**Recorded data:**
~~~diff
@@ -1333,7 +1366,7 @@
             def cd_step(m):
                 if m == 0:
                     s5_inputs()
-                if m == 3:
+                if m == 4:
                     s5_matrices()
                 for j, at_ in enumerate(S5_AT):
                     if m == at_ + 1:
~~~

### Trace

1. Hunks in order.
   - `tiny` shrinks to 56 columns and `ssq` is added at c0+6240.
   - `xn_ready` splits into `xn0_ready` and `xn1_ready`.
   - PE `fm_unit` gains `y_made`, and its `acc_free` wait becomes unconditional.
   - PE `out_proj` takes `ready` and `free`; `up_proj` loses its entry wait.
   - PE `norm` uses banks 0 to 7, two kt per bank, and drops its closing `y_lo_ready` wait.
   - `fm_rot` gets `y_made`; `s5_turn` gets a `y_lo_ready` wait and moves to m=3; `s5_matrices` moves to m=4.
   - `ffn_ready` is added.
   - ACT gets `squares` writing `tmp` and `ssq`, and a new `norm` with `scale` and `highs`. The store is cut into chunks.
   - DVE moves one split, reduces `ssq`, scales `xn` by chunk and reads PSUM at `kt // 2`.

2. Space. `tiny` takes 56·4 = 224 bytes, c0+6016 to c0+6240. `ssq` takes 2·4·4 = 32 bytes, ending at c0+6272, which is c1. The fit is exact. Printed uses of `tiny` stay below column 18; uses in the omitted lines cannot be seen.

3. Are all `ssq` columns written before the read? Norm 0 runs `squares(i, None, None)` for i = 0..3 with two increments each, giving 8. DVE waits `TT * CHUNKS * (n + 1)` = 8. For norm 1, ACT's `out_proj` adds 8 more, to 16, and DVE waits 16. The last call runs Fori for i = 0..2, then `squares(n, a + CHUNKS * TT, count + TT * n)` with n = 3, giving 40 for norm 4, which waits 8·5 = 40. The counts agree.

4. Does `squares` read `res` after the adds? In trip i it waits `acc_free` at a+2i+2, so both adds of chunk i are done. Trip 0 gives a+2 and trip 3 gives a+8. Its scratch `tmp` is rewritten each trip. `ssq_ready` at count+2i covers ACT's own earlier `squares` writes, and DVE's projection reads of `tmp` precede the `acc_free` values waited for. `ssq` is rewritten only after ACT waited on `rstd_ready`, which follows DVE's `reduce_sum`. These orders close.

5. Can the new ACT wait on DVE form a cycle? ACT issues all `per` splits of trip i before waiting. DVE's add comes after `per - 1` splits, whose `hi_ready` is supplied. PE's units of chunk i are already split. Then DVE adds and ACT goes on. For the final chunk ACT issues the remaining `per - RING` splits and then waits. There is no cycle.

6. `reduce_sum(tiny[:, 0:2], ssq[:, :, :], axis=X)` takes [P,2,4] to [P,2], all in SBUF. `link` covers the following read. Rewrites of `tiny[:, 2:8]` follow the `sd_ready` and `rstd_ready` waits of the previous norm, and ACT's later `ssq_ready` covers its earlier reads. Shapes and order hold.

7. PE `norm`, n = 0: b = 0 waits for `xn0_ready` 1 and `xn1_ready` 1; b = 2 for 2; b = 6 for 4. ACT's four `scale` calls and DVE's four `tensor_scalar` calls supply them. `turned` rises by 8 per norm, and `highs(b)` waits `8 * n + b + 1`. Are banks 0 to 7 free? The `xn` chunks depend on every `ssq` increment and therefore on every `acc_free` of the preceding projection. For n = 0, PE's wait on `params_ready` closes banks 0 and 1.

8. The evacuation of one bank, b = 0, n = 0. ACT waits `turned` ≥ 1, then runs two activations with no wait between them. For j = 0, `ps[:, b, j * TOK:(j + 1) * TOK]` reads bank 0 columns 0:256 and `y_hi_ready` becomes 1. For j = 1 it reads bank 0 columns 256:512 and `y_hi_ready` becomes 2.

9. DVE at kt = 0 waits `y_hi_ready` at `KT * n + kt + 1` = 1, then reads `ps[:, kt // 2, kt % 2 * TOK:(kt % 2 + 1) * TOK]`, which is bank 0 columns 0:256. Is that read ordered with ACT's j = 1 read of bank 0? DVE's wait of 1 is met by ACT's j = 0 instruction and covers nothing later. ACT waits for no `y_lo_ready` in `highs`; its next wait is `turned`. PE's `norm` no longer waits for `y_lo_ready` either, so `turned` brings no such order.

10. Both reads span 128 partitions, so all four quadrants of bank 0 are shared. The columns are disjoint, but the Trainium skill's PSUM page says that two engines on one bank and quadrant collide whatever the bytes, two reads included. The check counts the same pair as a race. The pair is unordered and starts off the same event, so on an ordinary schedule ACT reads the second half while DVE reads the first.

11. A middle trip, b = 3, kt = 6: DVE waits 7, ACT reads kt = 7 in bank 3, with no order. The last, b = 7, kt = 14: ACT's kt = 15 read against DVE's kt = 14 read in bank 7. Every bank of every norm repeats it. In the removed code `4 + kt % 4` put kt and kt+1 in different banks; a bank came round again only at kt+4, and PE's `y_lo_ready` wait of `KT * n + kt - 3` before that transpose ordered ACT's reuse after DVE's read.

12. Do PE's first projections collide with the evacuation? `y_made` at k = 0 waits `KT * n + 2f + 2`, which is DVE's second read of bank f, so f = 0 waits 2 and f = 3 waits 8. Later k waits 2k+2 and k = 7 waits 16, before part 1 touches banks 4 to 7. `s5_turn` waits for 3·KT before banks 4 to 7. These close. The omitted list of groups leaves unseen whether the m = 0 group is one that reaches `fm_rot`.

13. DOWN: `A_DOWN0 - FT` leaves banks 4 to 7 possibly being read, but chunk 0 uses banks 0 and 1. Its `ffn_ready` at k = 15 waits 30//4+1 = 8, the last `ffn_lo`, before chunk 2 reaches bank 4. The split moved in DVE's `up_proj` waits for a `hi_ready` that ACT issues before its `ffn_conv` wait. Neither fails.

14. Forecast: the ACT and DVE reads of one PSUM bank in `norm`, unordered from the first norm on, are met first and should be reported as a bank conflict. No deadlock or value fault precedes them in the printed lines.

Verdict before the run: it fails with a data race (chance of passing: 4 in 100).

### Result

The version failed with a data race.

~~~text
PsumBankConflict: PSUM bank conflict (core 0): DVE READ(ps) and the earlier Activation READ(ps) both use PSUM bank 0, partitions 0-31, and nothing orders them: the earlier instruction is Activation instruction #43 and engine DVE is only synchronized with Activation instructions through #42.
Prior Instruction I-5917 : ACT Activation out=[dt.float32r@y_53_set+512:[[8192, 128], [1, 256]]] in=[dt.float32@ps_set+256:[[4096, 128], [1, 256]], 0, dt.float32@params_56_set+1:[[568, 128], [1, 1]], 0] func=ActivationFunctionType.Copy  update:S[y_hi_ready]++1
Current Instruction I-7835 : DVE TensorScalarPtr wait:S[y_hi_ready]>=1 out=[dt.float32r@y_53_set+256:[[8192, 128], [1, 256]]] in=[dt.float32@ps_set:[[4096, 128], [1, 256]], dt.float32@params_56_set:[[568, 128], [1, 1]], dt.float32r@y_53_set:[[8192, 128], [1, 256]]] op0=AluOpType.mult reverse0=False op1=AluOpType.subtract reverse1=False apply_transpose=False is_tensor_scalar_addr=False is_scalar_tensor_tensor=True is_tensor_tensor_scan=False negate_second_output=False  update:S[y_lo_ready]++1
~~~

**EXERCISE DIRECTIONS:**
Copy out every line of the data that includes the word "moves".

**EXERCISE SOLUTION:**
   - `fm_rot` gets `y_made`; `s5_turn` gets a `y_lo_ready` wait and moves to m=3; `s5_matrices` moves to m=4.
   - DVE moves one split, reduces `ssq`, scales `xn` by chunk and reads PSUM at `kt // 2`.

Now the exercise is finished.